#### RECORDS PROVIDED:
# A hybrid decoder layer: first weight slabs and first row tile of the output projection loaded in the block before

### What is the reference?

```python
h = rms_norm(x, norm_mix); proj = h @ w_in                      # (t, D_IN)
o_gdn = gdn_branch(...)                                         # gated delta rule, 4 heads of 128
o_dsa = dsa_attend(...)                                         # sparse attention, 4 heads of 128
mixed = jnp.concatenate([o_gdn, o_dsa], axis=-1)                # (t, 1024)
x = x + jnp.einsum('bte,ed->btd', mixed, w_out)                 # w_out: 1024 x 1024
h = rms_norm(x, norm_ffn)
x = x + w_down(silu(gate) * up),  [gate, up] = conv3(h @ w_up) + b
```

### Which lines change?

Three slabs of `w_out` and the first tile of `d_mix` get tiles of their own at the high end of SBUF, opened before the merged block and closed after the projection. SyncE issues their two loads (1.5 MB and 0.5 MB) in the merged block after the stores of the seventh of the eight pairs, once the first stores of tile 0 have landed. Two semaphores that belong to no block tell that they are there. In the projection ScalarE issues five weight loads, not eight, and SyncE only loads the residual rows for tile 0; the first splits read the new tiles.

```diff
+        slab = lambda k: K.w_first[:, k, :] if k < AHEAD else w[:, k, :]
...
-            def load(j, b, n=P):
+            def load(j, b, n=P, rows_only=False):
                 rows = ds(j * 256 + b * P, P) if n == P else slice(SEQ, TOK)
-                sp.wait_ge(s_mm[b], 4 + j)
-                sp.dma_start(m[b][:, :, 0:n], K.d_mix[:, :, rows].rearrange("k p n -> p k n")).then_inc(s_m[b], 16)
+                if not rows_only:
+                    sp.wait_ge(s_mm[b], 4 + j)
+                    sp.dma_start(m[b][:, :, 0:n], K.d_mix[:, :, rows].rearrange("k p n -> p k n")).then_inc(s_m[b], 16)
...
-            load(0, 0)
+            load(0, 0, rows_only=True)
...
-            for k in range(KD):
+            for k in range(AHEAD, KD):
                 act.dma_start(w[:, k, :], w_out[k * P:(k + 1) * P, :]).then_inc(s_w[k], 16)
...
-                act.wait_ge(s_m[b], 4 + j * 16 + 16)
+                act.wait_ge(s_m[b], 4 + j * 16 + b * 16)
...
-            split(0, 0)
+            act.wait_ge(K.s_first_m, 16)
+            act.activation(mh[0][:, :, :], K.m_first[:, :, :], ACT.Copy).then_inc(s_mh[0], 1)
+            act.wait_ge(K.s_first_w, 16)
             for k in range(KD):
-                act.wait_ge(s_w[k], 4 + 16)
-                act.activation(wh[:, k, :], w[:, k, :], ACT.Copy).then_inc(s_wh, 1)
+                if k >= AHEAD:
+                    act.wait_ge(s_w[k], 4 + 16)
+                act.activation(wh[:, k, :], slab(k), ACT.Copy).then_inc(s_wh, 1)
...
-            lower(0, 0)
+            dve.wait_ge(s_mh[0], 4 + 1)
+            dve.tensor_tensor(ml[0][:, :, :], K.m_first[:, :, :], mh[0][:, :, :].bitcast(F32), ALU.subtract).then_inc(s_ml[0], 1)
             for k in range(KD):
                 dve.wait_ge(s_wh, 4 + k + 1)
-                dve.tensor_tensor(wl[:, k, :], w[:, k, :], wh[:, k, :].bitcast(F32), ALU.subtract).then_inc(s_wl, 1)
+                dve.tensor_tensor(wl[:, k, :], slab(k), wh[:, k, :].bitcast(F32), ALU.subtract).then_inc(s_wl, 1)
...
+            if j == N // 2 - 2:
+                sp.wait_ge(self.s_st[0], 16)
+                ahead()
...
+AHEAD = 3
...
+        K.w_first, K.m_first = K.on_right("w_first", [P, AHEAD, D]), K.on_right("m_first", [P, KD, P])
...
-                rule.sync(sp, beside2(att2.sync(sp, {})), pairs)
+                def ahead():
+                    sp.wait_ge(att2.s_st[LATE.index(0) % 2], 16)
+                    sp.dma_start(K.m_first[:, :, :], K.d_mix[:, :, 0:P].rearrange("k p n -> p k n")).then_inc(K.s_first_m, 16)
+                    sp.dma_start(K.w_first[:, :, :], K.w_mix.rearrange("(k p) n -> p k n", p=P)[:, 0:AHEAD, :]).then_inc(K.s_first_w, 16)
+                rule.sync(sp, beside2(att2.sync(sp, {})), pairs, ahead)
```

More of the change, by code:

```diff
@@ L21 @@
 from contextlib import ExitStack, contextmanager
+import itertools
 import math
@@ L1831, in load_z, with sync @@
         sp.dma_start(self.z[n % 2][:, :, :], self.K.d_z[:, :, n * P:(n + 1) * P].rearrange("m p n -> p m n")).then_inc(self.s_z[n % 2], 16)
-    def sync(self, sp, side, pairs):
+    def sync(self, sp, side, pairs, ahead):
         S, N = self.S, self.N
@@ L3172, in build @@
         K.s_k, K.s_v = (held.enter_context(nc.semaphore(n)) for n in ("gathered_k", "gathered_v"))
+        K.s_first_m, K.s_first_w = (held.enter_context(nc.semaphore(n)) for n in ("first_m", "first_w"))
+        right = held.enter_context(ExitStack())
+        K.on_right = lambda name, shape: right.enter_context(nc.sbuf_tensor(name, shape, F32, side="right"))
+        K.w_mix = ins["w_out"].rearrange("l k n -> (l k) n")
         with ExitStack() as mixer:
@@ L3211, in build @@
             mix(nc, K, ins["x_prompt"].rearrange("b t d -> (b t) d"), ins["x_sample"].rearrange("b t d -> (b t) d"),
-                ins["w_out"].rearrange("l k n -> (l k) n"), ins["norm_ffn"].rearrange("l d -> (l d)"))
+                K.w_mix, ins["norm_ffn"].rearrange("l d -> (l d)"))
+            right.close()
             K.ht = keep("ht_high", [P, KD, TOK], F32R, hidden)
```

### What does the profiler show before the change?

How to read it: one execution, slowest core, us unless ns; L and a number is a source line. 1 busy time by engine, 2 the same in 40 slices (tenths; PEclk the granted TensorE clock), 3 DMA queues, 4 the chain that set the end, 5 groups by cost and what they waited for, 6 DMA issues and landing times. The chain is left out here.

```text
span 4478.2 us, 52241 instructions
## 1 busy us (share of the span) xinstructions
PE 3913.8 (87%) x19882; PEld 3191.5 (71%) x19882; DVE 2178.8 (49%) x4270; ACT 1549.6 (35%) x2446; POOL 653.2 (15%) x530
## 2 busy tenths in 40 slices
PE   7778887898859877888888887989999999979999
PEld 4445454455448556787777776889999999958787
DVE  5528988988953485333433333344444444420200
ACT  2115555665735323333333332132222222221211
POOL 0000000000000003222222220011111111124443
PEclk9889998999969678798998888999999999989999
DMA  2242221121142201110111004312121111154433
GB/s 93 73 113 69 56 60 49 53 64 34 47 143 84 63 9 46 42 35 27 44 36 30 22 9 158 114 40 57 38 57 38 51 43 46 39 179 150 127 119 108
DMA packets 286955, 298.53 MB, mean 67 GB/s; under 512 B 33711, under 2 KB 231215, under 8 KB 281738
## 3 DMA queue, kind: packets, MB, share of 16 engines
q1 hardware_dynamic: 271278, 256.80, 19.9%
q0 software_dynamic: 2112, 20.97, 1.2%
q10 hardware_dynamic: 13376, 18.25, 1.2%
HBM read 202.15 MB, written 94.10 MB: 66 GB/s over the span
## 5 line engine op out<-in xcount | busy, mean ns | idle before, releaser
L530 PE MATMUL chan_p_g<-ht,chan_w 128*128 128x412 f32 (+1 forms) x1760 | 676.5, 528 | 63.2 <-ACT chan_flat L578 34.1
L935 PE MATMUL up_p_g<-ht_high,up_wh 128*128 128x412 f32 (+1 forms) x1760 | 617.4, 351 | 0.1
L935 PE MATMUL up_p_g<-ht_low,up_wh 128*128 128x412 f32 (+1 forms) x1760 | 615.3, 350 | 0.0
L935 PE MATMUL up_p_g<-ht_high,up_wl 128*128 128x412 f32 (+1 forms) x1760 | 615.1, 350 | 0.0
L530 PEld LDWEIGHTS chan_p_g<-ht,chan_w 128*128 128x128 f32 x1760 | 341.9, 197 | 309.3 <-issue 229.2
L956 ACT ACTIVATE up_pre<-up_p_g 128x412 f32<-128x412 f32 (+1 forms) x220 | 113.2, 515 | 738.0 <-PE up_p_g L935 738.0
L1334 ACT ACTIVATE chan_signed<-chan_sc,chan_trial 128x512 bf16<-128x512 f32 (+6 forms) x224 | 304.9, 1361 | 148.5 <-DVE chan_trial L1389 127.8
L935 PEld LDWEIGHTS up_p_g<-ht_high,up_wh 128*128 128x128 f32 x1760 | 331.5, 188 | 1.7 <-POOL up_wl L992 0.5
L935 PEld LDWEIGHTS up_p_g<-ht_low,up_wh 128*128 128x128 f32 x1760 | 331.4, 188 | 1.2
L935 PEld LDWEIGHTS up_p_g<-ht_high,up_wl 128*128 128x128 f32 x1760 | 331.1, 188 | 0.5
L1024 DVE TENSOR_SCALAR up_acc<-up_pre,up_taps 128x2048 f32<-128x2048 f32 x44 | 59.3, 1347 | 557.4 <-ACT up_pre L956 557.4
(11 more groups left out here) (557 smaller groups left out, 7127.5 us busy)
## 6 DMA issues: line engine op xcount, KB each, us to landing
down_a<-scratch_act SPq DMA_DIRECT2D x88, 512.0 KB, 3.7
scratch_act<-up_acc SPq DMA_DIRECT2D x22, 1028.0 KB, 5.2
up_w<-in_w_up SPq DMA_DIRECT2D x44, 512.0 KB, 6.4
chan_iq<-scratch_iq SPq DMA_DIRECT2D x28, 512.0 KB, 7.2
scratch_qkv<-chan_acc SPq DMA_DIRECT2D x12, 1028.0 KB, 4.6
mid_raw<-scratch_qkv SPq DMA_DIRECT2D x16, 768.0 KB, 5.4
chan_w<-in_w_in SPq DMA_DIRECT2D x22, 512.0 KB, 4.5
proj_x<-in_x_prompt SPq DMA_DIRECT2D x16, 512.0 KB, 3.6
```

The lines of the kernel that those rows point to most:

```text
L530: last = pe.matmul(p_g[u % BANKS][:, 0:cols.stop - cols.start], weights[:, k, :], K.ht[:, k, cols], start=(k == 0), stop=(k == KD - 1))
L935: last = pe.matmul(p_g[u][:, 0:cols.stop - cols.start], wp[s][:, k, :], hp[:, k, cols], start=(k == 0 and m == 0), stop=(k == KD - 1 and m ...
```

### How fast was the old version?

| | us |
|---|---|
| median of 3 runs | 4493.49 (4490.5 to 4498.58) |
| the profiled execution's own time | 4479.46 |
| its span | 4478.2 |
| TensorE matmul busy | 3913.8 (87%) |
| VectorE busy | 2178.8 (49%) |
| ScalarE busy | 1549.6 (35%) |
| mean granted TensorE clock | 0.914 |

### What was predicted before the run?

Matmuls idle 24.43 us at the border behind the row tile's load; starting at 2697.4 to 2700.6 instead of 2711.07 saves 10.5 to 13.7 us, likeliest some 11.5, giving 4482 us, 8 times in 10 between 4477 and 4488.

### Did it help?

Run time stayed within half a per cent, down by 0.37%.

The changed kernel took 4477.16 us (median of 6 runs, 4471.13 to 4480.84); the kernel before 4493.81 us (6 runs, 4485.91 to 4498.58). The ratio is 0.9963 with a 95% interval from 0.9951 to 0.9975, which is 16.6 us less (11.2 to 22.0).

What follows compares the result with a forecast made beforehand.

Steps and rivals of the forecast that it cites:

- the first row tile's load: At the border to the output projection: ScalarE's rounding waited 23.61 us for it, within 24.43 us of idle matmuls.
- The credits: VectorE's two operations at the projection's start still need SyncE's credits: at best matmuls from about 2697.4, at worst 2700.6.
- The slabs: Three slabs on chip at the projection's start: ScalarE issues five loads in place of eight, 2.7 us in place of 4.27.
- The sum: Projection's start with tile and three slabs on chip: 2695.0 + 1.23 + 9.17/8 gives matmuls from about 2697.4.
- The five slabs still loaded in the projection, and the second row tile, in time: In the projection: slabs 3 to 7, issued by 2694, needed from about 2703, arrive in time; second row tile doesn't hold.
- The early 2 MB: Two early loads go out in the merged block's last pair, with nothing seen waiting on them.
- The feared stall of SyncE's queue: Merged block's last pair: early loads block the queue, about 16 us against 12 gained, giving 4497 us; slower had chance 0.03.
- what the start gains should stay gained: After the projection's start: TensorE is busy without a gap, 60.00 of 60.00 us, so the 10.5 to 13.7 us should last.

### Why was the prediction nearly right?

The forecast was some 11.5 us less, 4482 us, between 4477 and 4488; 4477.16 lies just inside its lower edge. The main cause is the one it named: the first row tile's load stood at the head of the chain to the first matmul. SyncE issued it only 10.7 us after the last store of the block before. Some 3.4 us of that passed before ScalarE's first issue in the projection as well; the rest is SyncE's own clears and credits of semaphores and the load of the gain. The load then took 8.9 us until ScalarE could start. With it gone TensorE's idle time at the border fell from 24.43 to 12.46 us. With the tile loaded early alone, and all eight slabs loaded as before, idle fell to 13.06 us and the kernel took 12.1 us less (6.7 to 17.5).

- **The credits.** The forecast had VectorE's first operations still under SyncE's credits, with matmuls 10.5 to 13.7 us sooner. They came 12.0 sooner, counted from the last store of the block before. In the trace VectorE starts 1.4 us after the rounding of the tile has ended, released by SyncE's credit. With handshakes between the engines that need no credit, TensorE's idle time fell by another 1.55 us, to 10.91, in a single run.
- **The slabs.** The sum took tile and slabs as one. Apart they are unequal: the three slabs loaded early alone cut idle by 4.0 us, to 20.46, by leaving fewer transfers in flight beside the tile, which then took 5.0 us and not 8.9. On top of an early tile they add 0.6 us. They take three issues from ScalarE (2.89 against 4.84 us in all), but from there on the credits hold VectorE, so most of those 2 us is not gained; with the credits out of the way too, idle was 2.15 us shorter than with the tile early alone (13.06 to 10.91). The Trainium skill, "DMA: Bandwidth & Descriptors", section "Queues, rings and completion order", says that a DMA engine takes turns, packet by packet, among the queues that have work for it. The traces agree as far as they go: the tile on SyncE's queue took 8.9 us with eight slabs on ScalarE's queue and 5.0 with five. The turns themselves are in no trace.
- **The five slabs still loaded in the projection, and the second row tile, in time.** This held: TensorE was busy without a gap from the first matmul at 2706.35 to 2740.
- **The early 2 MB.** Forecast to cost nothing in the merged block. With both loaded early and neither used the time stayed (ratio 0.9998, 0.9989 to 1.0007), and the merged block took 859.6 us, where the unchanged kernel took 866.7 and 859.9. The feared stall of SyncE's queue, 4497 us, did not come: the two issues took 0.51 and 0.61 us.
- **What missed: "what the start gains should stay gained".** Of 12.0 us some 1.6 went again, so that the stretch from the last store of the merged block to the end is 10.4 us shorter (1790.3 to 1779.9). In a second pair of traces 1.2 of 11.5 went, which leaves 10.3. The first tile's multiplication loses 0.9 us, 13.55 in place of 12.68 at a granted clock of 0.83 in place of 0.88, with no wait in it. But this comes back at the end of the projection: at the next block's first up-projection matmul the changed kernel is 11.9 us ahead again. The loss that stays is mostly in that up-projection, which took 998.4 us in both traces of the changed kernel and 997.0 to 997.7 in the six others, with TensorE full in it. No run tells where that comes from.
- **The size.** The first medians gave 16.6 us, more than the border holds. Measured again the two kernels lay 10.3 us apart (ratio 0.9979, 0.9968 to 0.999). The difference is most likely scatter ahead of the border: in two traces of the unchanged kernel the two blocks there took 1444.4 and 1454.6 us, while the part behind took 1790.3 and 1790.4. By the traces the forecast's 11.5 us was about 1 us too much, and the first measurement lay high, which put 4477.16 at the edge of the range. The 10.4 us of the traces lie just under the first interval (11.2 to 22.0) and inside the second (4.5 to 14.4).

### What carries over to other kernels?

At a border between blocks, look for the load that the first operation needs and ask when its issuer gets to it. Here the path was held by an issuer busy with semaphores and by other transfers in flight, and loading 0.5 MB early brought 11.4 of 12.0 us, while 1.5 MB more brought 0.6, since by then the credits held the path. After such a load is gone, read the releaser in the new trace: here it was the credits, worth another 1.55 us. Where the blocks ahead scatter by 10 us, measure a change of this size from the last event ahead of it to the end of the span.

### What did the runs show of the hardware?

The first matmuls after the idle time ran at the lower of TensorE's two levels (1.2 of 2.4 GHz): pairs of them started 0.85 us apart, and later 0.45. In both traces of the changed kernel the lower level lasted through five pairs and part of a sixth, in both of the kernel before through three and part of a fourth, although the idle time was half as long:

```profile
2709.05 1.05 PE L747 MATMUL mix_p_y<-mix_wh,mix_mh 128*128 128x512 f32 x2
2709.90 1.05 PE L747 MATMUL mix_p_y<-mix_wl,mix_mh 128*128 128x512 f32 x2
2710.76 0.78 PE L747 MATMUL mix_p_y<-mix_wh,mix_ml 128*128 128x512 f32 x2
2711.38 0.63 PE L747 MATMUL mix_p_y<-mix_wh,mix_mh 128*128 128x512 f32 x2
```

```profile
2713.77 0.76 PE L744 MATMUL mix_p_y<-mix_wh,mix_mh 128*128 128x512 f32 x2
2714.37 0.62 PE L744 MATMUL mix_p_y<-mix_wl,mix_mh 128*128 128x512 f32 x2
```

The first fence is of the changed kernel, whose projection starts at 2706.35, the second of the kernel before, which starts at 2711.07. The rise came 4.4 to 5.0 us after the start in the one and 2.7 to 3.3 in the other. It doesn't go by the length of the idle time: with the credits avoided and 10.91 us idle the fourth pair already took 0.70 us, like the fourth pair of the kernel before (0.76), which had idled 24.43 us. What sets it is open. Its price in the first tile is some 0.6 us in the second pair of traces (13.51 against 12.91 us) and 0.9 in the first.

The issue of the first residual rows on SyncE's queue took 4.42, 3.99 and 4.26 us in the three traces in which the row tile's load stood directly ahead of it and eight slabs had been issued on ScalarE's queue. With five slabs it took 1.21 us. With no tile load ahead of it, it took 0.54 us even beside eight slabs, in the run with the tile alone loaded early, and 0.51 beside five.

#### WORK INSTRUCTIONS:
Show the lines in the entries above that include the string "kernels".

#### RESPONSE TO THIS EXERCISE:
- **The size.** The first medians gave 16.6 us, more than the border holds. Measured again the two kernels lay 10.3 us apart (ratio 0.9979, 0.9968 to 0.999). The difference is most likely scatter ahead of the border: in two traces of the unchanged kernel the two blocks there took 1444.4 and 1454.6 us, while the part behind took 1790.3 and 1790.4. By the traces the forecast's 11.5 us was about 1 us too much, and the first measurement lay high, which put 4477.16 at the edge of the range. The 10.4 us of the traces lie just under the first interval (11.2 to 22.0) and inside the second (4.5 to 14.4).
### What carries over to other kernels?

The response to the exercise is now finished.